[Data under study — start]

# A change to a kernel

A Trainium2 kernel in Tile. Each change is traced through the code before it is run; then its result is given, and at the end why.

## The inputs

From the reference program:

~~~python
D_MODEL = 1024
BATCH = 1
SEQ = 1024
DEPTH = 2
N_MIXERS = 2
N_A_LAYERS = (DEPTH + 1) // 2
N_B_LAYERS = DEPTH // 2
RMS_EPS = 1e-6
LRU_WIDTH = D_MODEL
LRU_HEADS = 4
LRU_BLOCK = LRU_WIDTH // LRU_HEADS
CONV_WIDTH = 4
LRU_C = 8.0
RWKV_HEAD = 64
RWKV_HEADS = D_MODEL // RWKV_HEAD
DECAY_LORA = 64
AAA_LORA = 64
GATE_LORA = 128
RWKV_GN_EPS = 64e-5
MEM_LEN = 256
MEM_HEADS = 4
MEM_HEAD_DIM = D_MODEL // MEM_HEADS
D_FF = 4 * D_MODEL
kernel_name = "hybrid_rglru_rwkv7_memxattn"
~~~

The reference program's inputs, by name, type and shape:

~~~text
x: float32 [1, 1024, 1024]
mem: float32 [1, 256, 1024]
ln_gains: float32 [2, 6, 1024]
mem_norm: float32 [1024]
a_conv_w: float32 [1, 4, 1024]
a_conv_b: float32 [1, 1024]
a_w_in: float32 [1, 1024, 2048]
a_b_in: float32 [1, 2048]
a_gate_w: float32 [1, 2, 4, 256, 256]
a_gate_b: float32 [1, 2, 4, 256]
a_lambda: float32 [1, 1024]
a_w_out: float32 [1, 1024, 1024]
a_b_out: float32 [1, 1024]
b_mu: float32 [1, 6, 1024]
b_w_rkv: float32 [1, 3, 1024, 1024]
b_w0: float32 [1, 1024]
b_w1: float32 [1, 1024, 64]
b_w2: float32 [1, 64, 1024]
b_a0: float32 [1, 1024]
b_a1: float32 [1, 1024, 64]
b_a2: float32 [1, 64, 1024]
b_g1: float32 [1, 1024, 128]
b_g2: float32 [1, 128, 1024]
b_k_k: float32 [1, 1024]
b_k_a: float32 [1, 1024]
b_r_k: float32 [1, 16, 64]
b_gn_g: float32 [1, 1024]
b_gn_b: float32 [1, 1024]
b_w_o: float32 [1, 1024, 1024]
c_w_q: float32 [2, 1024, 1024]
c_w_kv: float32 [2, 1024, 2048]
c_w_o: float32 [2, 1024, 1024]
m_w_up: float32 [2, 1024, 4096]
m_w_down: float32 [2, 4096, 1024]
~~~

[Data under study — finish]
[Data under study — start]

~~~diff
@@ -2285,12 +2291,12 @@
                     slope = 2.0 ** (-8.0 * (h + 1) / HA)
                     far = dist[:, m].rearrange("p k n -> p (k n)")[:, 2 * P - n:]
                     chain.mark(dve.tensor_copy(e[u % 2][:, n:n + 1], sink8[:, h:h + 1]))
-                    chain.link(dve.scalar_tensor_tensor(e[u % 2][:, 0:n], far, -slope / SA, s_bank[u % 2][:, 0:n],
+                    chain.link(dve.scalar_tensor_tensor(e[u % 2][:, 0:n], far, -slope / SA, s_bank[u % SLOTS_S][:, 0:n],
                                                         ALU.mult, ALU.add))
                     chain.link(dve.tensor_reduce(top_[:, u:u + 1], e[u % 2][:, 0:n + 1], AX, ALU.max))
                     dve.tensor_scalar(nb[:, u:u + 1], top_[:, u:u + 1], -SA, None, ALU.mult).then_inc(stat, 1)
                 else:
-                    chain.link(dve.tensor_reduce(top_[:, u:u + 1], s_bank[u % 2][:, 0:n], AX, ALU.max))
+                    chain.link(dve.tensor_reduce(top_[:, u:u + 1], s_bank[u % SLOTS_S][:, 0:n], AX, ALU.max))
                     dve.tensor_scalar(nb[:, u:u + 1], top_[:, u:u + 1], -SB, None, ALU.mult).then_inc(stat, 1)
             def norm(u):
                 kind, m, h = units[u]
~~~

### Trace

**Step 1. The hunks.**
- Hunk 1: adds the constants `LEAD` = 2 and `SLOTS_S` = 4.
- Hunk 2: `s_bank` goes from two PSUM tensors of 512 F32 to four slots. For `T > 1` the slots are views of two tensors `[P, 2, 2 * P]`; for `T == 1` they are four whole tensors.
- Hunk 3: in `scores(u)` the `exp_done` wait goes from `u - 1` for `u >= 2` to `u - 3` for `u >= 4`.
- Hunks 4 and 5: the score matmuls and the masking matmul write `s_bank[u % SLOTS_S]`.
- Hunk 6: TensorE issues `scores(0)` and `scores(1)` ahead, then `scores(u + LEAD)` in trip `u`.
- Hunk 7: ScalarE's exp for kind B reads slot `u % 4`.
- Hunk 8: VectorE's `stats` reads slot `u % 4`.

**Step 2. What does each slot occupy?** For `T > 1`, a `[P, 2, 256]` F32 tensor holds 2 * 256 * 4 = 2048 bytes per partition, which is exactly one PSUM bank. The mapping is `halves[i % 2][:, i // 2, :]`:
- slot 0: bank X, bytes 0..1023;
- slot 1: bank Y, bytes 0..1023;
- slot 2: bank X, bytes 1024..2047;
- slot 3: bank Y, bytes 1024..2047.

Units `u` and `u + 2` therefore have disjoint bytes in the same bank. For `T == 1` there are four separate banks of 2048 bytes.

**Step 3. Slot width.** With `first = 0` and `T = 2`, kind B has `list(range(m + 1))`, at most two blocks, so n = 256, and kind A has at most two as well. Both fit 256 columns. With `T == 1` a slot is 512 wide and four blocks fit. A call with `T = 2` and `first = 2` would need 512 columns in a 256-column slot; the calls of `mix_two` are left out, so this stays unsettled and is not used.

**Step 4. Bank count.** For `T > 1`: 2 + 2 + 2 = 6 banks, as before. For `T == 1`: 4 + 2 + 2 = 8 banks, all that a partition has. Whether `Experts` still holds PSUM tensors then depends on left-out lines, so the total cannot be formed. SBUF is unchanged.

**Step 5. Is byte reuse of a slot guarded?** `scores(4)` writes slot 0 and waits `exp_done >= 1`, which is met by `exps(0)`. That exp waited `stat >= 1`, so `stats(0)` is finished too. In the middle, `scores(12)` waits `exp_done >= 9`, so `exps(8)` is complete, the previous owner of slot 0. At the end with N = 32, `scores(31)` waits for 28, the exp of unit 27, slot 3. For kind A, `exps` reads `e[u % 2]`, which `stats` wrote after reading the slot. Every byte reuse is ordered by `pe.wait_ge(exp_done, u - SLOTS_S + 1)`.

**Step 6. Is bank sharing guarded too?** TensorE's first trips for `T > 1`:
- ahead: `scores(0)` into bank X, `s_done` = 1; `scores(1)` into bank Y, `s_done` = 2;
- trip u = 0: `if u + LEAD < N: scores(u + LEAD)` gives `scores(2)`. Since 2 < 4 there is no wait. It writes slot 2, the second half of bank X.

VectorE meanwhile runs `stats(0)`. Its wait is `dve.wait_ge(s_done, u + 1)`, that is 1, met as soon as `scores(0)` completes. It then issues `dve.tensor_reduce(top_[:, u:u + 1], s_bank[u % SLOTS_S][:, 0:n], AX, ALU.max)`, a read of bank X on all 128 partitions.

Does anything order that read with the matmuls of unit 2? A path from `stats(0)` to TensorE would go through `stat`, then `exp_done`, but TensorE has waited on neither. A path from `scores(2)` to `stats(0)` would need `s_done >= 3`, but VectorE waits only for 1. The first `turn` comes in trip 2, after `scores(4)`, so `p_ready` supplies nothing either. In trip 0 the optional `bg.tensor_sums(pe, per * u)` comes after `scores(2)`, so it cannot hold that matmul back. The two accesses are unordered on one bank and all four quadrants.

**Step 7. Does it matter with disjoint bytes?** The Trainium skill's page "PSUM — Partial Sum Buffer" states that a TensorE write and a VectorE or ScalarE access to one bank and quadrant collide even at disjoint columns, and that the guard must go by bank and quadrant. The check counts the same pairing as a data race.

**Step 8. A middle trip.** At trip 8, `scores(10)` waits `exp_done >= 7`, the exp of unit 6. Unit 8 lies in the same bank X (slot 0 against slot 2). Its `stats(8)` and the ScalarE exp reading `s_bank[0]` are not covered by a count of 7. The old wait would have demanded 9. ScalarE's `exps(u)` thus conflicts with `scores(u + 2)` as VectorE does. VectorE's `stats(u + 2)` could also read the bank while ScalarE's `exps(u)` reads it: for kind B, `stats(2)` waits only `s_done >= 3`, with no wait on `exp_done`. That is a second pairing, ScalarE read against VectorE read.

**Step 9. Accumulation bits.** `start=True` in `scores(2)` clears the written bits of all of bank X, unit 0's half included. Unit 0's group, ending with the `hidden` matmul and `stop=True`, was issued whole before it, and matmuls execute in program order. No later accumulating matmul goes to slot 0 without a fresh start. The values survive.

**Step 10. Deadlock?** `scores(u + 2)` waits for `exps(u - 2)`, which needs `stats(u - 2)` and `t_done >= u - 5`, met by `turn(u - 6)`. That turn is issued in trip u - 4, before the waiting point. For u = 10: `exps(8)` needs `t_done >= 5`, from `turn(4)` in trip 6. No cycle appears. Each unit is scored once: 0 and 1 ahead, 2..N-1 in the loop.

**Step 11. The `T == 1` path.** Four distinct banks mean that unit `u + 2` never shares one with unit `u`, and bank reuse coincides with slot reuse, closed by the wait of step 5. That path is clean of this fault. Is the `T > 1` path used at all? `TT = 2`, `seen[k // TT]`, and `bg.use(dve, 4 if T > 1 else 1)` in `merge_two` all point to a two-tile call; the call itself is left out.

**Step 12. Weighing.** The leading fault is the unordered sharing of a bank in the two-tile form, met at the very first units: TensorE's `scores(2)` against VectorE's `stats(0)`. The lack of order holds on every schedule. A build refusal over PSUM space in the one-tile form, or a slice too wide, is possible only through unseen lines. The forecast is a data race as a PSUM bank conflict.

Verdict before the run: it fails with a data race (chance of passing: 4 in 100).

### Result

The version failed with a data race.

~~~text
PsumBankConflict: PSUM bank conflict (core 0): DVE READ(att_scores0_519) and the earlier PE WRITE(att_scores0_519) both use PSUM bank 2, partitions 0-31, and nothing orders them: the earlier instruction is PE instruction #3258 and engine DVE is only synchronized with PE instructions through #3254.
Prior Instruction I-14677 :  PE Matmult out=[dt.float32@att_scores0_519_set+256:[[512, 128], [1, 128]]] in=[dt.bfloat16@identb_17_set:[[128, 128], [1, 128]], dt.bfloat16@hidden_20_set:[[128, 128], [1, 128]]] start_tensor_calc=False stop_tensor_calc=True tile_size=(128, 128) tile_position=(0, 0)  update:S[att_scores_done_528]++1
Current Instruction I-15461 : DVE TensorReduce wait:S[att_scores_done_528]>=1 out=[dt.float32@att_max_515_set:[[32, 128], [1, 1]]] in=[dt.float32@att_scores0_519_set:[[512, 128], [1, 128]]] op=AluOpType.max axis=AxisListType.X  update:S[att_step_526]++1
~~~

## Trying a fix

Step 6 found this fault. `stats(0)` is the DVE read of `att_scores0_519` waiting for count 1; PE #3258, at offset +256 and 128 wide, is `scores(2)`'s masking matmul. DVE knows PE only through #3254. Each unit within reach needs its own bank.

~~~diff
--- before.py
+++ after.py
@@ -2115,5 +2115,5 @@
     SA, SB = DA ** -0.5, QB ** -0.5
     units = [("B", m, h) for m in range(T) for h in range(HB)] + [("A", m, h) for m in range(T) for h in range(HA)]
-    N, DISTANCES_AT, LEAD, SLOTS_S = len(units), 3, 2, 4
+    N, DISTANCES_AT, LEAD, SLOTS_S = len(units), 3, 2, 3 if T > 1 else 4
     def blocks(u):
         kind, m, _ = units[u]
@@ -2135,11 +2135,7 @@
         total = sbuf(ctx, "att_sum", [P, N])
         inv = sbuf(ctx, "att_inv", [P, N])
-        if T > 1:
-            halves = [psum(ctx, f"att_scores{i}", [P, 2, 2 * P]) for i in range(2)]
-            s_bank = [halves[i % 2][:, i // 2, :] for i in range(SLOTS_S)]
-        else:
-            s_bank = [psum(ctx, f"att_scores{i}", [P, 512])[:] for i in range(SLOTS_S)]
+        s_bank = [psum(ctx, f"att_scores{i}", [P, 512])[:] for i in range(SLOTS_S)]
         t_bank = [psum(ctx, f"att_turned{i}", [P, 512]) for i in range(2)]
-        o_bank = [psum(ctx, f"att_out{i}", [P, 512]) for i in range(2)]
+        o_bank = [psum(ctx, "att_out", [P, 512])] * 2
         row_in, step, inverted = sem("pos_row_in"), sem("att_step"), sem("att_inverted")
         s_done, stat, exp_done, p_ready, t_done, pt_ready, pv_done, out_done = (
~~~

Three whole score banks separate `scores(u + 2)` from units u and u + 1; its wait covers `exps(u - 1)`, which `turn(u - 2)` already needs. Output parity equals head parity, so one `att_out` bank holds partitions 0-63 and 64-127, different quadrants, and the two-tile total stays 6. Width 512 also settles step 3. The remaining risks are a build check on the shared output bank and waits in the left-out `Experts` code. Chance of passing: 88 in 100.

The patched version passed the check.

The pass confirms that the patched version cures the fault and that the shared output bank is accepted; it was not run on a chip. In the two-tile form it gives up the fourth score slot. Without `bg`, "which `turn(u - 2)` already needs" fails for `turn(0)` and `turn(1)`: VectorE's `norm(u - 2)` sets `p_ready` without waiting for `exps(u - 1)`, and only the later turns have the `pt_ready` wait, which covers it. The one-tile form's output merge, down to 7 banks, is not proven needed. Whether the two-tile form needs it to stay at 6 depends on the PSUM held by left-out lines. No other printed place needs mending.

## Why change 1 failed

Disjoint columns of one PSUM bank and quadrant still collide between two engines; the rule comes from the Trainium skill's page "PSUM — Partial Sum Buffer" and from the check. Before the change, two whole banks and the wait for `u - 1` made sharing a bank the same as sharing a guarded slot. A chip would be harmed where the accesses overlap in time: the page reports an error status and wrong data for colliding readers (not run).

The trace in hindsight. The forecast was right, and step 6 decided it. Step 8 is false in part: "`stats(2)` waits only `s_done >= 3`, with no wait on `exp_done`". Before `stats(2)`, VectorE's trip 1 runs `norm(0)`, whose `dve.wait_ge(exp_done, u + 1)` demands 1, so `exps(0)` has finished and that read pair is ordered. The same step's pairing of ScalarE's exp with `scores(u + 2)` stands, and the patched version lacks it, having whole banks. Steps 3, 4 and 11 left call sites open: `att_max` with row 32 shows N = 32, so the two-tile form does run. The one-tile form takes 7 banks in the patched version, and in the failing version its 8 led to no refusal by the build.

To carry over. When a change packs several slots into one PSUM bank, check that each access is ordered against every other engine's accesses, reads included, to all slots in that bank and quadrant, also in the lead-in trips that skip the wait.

[Data under study — finish]

Your task. Reproduce exactly, and with no other material, the lines between those holding "half of bank X." and "as a data race.", inclusive.

Response.
- trip u = 0: `if u + LEAD < N: scores(u + LEAD)` gives `scores(2)`. Since 2 < 4 there is no wait. It writes slot 2, the second half of bank X.

VectorE meanwhile runs `stats(0)`. Its wait is `dve.wait_ge(s_done, u + 1)`, that is 1, met as soon as `scores(0)` completes. It then issues `dve.tensor_reduce(top_[:, u:u + 1], s_bank[u % SLOTS_S][:, 0:n], AX, ALU.max)`, a read of bank X on all 128 partitions.

Does anything order that read with the matmuls of unit 2? A path from `stats(0)` to TensorE would go through `stat`, then `exp_done`, but TensorE has waited on neither. A path from `scores(2)` to `stats(0)` would need `s_done >= 3`, but VectorE waits only for 1. The first `turn` comes in trip 2, after `scores(4)`, so `p_ready` supplies nothing either. In trip 0 the optional `bg.tensor_sums(pe, per * u)` comes after `scores(2)`, so it cannot hold that matmul back. The two accesses are unordered on one bank and all four quadrants.

**Step 7. Does it matter with disjoint bytes?** The Trainium skill's page "PSUM — Partial Sum Buffer" states that a TensorE write and a VectorE or ScalarE access to one bank and quadrant collide even at disjoint columns, and that the guard must go by bank and quadrant. The check counts the same pairing as a data race.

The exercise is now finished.